───── Data extract ─────
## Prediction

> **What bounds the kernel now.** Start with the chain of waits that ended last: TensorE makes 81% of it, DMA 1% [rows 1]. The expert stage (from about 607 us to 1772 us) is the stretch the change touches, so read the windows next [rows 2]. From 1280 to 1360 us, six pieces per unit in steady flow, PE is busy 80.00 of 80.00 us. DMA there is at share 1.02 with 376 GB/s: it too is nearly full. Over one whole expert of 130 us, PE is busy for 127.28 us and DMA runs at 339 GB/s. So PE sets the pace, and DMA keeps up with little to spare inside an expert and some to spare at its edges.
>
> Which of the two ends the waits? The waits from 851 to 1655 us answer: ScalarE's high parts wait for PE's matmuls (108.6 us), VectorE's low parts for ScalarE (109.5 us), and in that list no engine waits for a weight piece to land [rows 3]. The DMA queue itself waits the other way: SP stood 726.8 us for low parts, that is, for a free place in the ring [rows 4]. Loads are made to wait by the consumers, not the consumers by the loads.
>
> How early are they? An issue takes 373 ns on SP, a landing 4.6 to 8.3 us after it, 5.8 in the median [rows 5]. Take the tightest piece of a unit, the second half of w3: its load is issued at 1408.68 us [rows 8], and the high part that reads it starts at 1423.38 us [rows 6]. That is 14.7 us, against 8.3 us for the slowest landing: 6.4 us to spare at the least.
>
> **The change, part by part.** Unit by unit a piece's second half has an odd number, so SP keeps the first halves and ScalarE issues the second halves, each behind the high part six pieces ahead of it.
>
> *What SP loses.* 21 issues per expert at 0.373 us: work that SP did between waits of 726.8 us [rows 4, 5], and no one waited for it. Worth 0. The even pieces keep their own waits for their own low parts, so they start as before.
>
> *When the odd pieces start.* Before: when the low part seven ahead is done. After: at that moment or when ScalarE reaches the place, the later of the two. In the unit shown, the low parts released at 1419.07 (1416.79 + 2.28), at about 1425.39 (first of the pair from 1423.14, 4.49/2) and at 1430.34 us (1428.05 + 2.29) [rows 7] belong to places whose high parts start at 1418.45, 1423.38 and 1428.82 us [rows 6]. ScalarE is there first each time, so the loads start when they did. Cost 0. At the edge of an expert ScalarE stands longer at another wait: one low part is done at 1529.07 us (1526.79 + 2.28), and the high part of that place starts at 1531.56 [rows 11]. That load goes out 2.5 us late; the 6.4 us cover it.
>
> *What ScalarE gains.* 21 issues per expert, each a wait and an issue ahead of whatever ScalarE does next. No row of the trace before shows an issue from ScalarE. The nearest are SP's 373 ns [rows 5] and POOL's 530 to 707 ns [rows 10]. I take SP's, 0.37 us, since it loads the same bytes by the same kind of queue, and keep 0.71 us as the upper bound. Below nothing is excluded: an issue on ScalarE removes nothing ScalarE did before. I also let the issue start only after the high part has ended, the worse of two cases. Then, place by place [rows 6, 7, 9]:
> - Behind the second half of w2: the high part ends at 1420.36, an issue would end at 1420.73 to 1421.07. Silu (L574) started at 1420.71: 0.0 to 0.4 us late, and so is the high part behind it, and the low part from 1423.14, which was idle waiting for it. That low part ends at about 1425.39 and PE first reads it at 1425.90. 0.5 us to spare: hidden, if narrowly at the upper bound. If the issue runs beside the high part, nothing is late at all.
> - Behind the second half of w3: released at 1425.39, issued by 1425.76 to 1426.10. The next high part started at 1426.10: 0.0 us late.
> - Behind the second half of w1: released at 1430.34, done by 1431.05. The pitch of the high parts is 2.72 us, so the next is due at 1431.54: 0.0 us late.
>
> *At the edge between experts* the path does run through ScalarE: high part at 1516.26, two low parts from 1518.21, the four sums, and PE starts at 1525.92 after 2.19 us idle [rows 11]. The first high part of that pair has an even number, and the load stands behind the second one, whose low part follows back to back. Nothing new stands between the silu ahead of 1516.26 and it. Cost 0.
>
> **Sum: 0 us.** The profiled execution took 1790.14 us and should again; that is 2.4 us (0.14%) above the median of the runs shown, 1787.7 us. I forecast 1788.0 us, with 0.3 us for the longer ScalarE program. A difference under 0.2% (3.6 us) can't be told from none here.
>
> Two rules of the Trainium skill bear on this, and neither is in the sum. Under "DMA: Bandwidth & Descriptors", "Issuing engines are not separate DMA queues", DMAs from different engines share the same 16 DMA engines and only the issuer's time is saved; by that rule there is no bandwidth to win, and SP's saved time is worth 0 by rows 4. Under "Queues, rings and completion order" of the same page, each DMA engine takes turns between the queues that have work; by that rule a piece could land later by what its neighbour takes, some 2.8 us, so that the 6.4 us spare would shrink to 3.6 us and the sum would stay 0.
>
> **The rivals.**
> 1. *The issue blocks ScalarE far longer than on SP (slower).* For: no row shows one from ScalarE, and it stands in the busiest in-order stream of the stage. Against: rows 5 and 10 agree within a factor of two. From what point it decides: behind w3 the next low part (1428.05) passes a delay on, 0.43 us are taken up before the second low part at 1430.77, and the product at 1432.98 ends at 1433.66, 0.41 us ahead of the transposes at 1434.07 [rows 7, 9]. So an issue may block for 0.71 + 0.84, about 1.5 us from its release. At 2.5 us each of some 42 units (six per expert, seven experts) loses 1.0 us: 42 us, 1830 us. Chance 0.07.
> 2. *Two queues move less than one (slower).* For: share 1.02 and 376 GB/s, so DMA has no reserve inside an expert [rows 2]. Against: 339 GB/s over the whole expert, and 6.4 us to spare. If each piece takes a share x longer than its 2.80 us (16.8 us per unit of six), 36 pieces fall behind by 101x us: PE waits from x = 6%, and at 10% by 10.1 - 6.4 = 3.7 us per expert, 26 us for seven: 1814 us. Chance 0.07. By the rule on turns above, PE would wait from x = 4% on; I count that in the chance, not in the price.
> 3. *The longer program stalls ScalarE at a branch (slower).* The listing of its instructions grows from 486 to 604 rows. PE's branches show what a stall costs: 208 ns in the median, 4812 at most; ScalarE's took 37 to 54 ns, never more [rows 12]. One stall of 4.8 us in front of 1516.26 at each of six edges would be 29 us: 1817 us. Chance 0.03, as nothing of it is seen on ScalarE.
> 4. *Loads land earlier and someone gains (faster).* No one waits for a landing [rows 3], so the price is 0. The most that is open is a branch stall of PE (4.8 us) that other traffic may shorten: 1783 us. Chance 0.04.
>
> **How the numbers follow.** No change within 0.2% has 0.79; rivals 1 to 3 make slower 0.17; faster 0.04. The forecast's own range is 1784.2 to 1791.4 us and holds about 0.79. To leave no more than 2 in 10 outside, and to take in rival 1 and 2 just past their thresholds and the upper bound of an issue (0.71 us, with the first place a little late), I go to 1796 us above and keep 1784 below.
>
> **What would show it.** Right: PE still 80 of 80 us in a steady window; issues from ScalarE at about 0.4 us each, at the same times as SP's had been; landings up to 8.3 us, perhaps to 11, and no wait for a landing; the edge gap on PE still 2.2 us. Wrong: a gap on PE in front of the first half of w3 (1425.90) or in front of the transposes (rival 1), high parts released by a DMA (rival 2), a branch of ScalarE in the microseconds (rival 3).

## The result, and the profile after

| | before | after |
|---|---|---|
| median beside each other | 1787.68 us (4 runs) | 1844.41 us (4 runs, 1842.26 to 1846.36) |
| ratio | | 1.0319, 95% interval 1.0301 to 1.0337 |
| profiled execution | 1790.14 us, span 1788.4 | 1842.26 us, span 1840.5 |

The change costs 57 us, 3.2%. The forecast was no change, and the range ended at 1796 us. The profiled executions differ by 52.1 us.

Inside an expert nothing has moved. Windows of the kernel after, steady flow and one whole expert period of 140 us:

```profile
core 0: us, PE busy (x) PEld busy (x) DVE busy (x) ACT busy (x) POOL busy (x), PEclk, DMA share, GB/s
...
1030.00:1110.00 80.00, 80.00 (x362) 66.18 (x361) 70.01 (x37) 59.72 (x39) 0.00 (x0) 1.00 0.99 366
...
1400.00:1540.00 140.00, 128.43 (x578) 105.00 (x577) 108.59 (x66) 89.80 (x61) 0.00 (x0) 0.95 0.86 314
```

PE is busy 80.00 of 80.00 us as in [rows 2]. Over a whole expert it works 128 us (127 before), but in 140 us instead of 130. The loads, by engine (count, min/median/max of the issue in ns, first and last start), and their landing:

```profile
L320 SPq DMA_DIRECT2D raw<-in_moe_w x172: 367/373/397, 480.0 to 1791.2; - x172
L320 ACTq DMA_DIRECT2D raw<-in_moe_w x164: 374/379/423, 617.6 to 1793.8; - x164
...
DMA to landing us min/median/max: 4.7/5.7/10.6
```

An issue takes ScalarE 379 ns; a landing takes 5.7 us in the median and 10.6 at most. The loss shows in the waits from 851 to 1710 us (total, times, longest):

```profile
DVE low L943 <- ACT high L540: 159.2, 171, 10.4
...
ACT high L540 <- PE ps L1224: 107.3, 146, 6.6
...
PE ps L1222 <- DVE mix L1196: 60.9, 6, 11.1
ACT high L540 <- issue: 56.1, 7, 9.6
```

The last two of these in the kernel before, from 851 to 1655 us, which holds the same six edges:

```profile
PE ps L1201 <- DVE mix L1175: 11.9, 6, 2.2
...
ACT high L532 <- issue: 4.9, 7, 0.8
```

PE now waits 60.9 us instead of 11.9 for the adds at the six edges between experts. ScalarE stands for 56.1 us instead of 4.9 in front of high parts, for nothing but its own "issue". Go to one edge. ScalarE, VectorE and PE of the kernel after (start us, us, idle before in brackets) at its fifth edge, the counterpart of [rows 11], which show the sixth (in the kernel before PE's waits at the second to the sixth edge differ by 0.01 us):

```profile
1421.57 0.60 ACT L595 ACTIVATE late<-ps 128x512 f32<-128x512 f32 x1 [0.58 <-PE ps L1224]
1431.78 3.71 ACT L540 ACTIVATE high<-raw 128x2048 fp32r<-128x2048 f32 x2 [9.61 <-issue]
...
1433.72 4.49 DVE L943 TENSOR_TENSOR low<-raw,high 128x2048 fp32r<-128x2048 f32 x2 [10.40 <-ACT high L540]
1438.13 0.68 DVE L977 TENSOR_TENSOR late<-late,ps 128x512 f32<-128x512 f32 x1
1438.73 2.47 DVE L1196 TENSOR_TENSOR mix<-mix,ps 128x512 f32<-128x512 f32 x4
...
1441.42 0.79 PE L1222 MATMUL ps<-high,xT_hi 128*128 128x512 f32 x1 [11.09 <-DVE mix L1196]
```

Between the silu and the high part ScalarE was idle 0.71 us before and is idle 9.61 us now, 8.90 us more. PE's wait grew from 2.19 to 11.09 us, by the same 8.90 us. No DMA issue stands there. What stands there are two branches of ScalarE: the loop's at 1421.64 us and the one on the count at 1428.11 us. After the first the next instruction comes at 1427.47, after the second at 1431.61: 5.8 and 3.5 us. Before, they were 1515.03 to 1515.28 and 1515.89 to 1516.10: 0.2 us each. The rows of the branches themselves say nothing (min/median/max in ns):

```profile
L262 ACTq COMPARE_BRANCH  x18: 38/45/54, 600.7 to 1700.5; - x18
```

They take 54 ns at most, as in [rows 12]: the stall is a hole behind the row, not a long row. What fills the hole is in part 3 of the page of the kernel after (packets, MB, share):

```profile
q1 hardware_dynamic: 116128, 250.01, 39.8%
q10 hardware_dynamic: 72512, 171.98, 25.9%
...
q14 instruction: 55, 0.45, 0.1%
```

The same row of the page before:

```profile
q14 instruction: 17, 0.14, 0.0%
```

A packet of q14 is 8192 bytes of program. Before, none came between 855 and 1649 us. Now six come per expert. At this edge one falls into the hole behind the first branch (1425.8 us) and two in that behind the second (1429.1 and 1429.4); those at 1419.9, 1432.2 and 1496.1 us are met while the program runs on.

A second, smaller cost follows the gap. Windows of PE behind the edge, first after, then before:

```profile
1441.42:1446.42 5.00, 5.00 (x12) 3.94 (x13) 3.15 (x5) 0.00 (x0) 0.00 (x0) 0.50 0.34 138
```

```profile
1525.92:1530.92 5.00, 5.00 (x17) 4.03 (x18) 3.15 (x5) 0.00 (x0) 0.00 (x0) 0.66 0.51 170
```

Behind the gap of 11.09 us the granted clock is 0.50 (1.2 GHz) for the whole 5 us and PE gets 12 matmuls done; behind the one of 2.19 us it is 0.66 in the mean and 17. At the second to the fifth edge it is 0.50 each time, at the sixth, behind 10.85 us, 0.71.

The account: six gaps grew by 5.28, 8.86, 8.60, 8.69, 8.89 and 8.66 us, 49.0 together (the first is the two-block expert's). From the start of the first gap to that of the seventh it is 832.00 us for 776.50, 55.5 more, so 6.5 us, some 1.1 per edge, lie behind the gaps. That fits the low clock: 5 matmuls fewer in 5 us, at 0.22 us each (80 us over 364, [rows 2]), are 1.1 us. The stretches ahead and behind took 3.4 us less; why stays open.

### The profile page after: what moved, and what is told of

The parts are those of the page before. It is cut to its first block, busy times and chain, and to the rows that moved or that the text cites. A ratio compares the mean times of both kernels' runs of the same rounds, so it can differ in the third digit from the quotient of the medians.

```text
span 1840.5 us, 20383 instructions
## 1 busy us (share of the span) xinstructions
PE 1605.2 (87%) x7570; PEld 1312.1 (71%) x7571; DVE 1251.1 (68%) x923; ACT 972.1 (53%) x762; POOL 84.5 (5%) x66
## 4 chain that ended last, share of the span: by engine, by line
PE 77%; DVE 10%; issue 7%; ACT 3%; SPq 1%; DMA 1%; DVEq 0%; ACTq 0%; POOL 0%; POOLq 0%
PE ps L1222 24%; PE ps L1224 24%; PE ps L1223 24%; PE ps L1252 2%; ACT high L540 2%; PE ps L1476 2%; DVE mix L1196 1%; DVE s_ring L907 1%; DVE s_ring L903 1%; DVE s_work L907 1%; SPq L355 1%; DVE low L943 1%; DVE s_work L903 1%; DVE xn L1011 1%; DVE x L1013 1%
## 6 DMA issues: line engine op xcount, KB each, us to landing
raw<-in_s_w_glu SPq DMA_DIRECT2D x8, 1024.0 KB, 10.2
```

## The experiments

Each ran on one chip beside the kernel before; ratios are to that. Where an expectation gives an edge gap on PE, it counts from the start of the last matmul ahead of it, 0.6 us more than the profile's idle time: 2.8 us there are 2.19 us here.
─────
(Brief) Each line above that contains the string "ACTq" should be identified and copied.

(Response area)
L320 ACTq DMA_DIRECT2D raw<-in_moe_w x164: 374/379/423, 617.6 to 1793.8; - x164
L262 ACTq COMPARE_BRANCH  x18: 38/45/54, 600.7 to 1700.5; - x18
PE 77%; DVE 10%; issue 7%; ACT 3%; SPq 1%; DMA 1%; DVEq 0%; ACTq 0%; POOL 0%; POOLq 0%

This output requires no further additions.